Top of Data records
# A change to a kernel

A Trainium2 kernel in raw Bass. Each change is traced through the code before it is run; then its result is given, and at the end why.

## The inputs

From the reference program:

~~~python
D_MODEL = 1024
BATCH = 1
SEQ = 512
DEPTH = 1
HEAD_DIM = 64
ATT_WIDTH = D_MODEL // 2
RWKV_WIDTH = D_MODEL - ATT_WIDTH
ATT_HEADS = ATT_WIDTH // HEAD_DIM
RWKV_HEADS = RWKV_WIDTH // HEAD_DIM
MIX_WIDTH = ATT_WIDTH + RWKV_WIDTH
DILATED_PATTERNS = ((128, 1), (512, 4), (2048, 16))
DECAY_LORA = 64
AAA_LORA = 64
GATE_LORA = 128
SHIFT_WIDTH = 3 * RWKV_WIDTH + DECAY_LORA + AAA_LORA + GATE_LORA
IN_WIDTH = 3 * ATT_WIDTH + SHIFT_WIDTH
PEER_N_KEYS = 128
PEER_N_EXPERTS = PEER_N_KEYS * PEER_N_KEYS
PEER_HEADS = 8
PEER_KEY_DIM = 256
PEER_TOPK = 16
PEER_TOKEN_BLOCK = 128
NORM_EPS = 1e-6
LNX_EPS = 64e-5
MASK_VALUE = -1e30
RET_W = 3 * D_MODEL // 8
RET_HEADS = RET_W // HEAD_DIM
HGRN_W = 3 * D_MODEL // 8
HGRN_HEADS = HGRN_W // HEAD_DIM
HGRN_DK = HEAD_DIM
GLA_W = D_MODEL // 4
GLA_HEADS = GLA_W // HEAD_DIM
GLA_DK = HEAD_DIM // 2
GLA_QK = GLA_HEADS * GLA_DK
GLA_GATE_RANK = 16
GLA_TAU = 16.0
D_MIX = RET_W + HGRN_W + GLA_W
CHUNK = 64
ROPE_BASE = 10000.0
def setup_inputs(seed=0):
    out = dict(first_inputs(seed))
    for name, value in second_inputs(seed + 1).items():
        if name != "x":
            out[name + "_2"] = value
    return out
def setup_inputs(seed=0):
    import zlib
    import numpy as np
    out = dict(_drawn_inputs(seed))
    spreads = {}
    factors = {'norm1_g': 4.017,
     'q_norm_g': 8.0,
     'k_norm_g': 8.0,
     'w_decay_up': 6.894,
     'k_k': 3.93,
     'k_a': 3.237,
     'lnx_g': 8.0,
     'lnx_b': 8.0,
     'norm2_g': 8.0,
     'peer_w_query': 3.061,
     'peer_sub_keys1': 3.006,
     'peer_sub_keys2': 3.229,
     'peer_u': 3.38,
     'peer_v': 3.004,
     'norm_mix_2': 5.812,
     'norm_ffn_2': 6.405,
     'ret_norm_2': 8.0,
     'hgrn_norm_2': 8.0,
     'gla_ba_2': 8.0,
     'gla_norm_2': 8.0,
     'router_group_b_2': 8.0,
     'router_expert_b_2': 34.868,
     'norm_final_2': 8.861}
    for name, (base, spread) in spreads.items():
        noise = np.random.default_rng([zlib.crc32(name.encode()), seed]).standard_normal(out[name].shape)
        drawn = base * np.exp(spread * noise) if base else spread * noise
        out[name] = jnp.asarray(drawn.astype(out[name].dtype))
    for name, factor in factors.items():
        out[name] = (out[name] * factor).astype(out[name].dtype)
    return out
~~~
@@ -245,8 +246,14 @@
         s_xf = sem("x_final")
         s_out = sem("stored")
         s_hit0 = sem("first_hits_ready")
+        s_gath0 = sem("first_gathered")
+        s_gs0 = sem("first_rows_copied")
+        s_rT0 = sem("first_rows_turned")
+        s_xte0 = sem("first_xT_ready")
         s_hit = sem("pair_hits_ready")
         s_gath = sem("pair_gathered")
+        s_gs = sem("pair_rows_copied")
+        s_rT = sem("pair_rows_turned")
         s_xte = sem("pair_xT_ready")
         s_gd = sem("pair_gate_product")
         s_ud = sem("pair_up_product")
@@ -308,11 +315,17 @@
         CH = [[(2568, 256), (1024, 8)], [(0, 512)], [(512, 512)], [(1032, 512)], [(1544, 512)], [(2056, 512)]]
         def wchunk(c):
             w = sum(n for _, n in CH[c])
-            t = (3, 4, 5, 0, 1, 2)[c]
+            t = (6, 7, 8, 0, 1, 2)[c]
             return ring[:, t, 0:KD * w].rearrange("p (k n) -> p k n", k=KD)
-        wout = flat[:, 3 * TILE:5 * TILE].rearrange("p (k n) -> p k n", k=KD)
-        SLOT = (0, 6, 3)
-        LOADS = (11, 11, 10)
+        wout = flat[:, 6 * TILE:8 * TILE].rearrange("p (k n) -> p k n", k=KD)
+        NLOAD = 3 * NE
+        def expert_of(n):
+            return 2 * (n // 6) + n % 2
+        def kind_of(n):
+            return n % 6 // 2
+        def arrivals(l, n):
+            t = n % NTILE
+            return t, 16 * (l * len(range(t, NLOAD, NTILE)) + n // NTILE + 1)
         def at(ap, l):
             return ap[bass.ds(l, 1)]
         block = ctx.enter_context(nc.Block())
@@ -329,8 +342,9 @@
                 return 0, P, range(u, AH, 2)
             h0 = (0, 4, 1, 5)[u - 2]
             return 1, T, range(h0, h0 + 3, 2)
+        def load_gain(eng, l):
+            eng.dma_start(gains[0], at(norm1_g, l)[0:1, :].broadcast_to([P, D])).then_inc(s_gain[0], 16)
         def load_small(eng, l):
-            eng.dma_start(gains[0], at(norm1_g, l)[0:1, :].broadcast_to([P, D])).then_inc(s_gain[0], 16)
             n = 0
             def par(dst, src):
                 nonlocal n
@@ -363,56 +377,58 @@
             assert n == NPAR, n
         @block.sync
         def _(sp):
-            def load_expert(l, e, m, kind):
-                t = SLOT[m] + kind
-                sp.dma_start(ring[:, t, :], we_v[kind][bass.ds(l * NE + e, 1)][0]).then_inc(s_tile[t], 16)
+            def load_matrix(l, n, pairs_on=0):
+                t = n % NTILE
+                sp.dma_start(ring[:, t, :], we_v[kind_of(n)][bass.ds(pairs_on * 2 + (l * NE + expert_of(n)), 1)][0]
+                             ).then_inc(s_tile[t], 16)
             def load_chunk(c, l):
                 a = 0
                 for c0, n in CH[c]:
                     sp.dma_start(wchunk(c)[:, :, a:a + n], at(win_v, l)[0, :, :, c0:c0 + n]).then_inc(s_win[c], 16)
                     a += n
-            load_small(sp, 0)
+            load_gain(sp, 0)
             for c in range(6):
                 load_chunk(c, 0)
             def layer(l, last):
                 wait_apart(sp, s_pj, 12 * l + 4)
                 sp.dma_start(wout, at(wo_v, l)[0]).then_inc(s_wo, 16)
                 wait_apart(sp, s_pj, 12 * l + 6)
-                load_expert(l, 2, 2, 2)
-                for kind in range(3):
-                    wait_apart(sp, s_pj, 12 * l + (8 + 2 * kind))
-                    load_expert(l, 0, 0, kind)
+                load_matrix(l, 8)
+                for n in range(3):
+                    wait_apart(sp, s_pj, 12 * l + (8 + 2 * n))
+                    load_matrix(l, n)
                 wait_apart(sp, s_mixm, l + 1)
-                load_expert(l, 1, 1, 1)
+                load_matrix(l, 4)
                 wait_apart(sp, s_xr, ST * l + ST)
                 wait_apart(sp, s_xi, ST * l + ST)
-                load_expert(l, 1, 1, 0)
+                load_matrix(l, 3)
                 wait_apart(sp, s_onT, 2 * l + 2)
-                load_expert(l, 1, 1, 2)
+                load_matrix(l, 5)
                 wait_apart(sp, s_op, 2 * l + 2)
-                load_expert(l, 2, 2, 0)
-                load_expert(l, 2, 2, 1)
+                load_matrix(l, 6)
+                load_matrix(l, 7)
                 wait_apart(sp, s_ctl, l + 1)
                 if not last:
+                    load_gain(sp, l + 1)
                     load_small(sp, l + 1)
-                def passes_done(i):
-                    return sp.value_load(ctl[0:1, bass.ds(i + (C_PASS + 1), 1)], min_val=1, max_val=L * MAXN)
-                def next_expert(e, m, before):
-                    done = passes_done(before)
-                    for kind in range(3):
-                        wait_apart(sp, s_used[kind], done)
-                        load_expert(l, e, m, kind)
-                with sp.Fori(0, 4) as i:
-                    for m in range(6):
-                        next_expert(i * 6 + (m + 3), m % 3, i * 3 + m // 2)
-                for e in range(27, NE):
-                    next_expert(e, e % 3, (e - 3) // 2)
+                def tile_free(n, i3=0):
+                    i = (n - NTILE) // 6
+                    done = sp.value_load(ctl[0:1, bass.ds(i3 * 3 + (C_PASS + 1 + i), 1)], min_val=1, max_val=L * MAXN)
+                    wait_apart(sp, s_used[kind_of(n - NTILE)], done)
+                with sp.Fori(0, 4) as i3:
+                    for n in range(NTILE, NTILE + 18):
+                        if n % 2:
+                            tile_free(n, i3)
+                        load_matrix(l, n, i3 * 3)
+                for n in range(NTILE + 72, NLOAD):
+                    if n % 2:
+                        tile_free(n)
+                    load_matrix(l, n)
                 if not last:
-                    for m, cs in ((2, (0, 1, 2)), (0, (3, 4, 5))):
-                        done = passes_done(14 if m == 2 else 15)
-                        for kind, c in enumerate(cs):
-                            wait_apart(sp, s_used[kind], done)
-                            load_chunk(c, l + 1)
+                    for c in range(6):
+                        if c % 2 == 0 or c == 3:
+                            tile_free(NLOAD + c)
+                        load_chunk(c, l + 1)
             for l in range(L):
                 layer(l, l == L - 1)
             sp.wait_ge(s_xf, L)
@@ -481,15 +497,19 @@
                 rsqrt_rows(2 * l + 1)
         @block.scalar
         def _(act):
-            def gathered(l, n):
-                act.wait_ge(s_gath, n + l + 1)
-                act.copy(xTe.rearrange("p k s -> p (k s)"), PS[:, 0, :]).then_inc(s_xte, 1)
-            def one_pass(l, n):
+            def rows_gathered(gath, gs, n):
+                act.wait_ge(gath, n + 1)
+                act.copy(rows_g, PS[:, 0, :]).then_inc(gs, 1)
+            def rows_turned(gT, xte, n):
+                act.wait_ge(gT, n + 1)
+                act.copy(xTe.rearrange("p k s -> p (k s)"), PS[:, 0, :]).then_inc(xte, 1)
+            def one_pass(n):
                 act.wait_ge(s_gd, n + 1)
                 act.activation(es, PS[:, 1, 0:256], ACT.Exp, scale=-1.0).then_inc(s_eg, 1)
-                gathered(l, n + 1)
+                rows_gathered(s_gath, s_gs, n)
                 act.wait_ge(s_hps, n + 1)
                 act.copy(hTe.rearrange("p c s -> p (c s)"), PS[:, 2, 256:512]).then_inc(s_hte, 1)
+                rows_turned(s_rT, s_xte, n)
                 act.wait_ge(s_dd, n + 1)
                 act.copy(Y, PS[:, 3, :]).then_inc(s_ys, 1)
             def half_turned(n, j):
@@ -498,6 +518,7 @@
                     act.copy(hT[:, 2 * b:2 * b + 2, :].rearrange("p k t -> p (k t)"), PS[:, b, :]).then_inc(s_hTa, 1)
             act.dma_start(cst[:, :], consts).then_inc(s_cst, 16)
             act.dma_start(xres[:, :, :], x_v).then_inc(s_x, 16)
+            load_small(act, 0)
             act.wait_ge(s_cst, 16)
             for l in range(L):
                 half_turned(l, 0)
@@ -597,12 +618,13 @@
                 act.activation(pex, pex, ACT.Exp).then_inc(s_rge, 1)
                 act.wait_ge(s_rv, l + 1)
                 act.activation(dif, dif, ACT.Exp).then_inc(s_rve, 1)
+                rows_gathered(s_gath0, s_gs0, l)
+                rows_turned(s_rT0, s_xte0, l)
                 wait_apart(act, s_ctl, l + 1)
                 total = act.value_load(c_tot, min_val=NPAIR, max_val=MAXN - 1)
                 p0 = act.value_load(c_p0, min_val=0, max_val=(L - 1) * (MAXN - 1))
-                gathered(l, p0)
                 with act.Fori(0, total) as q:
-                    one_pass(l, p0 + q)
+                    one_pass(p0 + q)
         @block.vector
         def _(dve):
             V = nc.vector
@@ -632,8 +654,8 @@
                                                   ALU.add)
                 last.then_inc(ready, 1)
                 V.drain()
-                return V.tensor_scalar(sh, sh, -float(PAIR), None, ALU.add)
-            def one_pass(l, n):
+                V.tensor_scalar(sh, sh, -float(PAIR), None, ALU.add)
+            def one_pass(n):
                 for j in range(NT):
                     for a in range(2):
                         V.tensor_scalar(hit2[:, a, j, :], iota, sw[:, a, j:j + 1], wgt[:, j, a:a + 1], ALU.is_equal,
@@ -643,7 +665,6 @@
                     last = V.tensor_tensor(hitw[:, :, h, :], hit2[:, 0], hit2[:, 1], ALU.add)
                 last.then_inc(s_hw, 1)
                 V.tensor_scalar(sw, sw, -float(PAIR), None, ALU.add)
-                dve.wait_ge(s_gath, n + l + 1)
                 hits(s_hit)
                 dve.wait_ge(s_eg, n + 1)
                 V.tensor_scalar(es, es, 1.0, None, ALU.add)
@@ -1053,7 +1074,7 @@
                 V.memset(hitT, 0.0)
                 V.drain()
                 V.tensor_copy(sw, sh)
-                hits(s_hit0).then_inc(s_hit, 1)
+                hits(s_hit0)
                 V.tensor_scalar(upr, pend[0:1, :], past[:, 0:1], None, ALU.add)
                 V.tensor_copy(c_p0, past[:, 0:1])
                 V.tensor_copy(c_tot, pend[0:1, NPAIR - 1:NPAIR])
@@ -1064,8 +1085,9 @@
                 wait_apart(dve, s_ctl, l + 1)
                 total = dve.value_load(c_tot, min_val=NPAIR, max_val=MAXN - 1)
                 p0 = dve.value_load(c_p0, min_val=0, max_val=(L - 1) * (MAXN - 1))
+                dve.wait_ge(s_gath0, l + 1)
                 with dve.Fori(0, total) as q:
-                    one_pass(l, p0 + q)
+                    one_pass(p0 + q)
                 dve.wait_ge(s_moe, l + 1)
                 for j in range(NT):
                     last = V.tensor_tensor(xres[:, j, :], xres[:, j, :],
Bottom of Data records
# [Problem to solve]
Which lines above carry the string "astype"? Copy those lines.

# [Response to the exercise]
        out[name] = jnp.asarray(drawn.astype(out[name].dtype))
        out[name] = (out[name] * factor).astype(out[name].dtype)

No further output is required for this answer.